Records excerpted from a collection:

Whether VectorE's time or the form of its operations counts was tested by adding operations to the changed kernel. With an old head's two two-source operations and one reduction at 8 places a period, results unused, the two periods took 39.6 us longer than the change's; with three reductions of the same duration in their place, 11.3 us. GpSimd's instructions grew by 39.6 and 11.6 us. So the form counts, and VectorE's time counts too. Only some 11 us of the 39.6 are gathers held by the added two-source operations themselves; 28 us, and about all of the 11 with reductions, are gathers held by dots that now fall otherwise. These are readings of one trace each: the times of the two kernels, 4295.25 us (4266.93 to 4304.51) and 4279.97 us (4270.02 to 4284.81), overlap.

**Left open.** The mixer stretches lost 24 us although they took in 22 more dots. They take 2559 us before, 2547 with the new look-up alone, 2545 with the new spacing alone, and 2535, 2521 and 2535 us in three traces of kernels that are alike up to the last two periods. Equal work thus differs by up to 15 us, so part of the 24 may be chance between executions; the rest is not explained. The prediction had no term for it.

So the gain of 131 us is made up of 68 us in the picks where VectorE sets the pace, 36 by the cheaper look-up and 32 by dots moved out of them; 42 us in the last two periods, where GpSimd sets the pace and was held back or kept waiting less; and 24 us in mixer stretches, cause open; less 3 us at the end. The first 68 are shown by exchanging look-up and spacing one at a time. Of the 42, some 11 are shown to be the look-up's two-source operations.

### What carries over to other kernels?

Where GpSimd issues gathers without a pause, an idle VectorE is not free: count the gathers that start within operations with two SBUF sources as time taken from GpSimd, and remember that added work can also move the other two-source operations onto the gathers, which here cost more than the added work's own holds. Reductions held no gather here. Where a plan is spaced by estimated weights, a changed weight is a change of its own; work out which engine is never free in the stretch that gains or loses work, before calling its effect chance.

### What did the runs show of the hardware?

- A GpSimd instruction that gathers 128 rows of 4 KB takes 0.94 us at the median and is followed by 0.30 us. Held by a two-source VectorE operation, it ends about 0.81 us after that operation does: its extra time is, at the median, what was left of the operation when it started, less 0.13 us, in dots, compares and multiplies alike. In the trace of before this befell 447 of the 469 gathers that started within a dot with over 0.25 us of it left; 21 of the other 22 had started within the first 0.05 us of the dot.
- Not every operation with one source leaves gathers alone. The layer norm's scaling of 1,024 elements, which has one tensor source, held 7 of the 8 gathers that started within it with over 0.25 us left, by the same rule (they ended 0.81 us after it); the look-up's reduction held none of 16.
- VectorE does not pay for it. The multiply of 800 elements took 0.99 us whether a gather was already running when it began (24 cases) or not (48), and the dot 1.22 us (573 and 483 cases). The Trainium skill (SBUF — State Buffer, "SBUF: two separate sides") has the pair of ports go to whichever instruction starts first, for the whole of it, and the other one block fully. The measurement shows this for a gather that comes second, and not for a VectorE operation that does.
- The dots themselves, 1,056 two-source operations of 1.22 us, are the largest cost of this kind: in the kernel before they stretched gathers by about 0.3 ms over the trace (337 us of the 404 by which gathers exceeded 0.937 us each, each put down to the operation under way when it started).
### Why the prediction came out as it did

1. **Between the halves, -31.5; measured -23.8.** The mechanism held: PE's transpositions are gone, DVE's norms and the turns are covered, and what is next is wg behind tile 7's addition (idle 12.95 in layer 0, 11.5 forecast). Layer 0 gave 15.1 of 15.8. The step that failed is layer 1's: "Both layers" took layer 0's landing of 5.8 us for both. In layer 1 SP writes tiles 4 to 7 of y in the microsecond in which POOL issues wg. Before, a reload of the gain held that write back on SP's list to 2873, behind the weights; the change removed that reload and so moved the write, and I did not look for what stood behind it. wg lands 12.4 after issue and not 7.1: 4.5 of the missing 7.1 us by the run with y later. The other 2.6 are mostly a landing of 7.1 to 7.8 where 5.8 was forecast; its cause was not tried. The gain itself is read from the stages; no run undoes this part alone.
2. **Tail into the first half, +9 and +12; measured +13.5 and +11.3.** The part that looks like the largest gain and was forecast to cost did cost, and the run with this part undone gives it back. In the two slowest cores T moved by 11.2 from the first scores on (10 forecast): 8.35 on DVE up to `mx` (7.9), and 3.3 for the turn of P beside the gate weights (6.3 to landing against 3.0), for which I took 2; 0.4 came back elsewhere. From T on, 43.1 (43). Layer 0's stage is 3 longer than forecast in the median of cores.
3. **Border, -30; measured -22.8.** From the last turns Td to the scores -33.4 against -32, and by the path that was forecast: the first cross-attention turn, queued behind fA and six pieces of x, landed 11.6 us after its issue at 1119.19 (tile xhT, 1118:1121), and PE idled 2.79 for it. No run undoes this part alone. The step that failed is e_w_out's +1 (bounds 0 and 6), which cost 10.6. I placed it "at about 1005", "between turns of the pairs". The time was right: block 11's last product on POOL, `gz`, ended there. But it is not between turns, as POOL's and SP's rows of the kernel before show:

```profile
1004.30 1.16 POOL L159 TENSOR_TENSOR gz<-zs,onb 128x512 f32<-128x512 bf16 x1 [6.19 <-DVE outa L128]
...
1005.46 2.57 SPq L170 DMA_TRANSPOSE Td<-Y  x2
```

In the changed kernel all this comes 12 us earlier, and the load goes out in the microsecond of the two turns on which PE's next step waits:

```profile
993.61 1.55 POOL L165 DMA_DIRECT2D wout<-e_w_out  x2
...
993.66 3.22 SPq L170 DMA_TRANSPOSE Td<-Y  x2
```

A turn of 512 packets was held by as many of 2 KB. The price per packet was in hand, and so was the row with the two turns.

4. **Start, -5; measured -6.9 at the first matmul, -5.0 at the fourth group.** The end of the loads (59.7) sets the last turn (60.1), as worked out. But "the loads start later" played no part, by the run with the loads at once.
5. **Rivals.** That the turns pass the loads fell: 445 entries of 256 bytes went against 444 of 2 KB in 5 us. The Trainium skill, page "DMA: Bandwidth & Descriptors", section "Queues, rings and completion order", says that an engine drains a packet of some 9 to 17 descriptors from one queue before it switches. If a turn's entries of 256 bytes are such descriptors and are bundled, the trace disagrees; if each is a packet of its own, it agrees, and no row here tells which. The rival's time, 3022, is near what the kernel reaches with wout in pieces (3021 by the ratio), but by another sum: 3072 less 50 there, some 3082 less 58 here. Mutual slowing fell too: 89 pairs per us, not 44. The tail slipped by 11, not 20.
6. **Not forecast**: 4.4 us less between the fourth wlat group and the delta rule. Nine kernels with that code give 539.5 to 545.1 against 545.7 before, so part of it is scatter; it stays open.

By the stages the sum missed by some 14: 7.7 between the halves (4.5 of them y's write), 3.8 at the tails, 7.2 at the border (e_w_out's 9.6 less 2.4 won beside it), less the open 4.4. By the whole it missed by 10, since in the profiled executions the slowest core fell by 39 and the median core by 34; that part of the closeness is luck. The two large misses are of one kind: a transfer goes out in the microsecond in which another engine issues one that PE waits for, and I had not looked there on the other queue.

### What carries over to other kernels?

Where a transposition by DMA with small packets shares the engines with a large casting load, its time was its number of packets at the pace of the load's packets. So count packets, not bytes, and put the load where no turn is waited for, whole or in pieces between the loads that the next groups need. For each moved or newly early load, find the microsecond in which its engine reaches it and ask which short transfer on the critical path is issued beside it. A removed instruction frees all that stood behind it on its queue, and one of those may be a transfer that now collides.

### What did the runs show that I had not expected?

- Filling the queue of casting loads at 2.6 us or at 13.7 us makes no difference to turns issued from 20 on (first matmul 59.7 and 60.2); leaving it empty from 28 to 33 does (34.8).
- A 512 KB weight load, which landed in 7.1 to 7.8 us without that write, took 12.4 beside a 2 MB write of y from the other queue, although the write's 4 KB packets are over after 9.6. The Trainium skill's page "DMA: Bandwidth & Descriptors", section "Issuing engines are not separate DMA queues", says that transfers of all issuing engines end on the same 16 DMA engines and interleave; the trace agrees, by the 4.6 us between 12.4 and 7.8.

**What to produce:**
Among the lines above, count those containing the word "scores" and write only the number.

**Answer to this problem:**
2